(Dataset entries)
________

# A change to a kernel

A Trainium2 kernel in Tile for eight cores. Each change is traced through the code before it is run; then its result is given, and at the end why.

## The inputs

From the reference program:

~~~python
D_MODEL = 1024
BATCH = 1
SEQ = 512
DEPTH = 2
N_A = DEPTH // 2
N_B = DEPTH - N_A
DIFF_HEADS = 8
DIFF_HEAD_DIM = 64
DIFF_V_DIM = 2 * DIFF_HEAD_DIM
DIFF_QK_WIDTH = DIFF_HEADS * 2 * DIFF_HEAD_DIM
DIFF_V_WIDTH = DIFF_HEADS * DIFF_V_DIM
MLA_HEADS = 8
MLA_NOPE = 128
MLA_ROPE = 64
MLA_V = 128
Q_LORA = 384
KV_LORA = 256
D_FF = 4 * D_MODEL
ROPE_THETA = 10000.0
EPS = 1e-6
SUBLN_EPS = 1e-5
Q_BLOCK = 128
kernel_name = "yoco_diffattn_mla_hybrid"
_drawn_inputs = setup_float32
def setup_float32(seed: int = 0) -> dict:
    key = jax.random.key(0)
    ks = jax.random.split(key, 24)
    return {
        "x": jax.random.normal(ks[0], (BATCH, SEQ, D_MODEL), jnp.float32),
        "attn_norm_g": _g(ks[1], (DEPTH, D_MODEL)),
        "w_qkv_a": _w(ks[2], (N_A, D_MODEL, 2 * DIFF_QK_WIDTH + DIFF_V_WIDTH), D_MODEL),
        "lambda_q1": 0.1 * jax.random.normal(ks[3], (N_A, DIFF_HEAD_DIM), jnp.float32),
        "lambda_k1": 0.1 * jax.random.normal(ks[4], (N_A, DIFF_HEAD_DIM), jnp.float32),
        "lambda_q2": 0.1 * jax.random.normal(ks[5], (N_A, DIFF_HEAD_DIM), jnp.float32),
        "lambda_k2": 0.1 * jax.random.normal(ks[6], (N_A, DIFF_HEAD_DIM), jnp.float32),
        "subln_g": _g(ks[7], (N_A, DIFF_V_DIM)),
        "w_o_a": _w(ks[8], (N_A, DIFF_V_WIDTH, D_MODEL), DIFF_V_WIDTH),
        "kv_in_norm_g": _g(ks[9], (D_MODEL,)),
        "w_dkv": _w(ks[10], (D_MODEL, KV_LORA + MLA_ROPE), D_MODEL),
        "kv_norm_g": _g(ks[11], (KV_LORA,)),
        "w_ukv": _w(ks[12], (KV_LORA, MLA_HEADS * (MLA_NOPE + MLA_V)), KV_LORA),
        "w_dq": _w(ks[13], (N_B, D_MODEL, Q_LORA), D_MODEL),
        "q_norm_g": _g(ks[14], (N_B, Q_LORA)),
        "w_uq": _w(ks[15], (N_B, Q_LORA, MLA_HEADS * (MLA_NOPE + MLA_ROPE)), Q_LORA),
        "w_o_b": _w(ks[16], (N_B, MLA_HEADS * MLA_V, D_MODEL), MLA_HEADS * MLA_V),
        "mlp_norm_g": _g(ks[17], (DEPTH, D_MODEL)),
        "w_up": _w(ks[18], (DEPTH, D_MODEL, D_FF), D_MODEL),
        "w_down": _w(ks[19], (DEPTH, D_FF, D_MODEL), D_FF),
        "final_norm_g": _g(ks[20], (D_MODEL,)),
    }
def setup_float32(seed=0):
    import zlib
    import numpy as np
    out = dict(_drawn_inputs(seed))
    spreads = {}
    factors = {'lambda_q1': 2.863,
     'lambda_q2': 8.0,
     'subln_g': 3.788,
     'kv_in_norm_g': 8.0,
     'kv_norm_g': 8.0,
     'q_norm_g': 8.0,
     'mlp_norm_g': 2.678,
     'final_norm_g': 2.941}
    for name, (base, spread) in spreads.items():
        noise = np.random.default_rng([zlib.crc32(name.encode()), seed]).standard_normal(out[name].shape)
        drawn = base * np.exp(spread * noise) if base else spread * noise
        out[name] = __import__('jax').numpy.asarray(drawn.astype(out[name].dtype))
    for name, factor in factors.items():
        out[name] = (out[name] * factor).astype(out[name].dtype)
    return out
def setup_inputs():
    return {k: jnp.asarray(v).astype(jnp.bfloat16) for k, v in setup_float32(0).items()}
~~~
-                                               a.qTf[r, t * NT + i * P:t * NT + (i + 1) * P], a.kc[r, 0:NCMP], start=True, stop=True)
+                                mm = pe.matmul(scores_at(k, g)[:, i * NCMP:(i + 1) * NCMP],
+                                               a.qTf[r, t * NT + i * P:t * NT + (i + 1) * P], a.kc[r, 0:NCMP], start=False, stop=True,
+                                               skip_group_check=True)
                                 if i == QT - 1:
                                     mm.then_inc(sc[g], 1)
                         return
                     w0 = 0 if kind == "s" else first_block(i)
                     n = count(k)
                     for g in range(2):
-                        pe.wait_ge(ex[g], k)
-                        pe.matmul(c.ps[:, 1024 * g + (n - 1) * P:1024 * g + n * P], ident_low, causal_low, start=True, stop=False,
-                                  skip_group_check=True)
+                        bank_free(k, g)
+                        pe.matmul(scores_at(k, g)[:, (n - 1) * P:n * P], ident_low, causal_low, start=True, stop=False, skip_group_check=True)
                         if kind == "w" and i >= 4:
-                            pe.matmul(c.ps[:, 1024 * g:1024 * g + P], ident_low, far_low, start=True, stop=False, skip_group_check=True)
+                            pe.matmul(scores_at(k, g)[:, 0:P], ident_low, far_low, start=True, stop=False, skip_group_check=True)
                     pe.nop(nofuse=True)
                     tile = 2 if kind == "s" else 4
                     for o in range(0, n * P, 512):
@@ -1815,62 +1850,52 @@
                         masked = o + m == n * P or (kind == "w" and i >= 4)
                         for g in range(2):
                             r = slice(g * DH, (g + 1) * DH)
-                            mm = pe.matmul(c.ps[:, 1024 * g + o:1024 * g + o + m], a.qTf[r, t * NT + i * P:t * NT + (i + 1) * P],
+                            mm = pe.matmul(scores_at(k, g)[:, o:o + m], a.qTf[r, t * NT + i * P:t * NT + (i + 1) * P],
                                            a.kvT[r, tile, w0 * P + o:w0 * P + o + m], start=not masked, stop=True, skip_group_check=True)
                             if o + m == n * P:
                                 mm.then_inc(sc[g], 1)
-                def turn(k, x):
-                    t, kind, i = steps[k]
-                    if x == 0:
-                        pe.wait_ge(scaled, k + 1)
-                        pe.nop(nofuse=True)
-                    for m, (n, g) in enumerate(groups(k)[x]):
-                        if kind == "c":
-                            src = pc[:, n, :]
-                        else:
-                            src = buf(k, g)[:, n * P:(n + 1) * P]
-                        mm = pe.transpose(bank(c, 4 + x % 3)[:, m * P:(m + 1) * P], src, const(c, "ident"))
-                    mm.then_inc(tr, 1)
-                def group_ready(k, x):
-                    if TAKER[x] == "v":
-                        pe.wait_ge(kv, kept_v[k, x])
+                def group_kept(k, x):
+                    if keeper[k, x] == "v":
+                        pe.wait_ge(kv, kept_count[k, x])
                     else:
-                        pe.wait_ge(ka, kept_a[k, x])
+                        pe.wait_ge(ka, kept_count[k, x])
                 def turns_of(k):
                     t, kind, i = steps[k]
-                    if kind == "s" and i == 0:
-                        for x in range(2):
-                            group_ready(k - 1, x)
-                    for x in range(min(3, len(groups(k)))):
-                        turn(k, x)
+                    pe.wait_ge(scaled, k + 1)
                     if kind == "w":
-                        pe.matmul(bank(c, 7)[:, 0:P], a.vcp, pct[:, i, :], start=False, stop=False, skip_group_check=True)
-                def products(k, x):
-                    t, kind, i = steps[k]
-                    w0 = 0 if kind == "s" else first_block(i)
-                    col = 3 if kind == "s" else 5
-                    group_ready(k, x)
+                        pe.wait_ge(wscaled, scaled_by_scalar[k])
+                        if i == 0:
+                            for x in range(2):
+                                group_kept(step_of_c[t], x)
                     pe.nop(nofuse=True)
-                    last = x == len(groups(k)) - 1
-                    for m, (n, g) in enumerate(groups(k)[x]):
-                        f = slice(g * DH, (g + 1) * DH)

________

__Problem requirements__:
Filter the records for the string "masked" and copy every line that holds it.

__Worked solution__:
                         masked = o + m == n * P or (kind == "w" and i >= 4)
                                            a.kvT[r, tile, w0 * P + o:w0 * P + o + m], start=not masked, stop=True, skip_group_check=True)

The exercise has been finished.